_Records for this task_:
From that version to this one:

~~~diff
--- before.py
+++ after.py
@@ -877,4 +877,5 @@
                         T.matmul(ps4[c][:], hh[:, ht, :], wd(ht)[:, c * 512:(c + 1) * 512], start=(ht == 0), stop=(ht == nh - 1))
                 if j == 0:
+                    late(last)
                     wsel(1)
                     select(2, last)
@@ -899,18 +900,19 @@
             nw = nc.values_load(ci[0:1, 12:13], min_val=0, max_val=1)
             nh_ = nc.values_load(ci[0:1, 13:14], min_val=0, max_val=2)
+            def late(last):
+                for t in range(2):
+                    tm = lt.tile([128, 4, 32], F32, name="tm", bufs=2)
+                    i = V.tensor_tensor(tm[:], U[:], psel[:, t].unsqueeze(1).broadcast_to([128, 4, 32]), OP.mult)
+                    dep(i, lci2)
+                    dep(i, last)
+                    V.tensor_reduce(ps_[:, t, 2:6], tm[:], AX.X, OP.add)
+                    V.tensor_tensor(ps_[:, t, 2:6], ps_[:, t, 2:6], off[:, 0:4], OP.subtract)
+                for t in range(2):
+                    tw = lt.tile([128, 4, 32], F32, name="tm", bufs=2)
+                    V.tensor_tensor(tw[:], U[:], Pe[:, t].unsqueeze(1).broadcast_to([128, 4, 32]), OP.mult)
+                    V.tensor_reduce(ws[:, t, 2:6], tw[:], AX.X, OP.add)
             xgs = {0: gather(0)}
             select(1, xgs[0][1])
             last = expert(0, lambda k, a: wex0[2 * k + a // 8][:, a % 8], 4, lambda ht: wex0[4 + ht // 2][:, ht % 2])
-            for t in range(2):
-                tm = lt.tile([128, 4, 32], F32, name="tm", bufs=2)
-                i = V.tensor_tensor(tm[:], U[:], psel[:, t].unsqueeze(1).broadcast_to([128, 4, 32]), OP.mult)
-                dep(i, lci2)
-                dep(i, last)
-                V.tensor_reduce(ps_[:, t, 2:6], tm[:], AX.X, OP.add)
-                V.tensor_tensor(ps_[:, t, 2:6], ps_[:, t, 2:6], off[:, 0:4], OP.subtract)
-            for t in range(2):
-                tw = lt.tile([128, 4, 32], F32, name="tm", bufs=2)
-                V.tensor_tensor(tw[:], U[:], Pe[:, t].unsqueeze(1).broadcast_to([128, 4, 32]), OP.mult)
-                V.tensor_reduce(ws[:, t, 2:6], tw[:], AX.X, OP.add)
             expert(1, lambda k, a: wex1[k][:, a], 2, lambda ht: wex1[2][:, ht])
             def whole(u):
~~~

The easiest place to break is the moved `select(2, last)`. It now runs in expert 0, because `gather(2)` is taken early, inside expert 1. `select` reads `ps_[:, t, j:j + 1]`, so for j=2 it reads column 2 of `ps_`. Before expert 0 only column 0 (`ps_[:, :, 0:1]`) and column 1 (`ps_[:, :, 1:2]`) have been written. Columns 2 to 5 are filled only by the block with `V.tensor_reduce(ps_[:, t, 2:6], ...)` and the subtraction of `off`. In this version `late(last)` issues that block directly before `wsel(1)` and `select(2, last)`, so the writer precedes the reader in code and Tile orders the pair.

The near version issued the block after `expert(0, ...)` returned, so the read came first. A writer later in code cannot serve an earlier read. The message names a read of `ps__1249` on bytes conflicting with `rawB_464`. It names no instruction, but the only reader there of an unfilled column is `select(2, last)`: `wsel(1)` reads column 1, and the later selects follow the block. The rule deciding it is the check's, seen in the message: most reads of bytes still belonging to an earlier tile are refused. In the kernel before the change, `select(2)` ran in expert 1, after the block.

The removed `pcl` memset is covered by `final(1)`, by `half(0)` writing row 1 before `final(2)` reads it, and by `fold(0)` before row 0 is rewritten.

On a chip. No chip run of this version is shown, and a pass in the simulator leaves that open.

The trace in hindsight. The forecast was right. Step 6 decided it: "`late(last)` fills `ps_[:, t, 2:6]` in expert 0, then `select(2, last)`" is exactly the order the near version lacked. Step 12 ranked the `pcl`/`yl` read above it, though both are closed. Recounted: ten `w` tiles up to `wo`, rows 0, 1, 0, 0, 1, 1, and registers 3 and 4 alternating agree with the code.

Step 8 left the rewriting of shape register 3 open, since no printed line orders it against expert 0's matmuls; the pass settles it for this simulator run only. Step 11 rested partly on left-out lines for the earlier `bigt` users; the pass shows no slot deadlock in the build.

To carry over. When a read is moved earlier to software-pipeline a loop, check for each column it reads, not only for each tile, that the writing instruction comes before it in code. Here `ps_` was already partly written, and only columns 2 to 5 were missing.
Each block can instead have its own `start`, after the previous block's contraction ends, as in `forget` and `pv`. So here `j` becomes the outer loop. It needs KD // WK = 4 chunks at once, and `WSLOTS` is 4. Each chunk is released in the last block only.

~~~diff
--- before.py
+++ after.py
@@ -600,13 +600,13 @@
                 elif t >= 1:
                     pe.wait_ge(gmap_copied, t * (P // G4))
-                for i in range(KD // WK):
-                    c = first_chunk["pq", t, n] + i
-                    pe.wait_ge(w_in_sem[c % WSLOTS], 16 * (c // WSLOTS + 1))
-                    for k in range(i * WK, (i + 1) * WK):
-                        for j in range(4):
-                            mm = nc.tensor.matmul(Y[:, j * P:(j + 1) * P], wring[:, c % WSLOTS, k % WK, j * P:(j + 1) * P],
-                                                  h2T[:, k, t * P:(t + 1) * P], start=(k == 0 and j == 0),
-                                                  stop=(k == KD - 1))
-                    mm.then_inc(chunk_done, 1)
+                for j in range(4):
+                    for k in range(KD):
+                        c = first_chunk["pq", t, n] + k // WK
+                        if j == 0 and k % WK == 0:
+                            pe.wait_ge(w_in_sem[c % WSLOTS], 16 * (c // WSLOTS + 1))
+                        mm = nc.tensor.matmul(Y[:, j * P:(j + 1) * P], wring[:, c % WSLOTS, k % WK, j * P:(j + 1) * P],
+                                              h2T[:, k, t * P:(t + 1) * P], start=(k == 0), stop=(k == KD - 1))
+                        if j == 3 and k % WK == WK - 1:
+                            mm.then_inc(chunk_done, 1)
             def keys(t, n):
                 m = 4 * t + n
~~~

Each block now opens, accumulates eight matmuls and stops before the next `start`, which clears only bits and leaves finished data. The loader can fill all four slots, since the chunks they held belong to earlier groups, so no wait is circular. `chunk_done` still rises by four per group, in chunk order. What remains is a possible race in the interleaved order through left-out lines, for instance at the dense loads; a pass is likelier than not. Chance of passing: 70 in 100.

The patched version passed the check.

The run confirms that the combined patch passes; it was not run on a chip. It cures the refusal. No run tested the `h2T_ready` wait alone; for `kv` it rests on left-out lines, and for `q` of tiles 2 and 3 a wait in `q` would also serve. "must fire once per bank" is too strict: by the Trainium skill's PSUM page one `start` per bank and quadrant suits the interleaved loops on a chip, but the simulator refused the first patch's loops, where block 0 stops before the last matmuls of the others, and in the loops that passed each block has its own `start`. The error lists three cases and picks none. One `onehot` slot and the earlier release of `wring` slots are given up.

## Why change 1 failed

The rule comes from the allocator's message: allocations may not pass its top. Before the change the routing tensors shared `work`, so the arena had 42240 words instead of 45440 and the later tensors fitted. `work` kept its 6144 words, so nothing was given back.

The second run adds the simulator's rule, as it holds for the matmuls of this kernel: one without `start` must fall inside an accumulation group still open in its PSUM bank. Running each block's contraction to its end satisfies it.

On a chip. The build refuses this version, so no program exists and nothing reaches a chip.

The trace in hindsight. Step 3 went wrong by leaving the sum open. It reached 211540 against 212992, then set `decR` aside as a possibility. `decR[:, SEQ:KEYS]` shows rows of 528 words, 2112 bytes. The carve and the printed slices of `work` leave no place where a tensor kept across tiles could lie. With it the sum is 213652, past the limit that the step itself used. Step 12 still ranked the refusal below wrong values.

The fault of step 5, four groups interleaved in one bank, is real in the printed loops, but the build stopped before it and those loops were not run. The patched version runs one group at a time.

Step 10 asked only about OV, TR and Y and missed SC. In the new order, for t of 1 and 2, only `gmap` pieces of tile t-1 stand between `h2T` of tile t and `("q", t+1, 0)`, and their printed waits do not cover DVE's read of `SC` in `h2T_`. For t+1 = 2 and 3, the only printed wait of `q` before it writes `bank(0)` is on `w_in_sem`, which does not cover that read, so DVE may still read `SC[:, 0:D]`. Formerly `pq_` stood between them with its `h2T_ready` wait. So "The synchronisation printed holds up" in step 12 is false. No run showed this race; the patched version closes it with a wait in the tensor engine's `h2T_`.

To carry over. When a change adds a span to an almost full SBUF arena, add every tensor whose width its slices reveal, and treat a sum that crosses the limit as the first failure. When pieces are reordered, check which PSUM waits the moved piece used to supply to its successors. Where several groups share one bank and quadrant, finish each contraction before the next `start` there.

_Task prompt_: Each line in the entries above that includes the string "nothing" should be extracted.

_Exercise solution_:
The rule comes from the allocator's message: allocations may not pass its top. Before the change the routing tensors shared `work`, so the arena had 42240 words instead of 45440 and the later tensors fitted. `work` kept its 6144 words, so nothing was given back.
On a chip. The build refuses this version, so no program exists and nothing reaches a chip.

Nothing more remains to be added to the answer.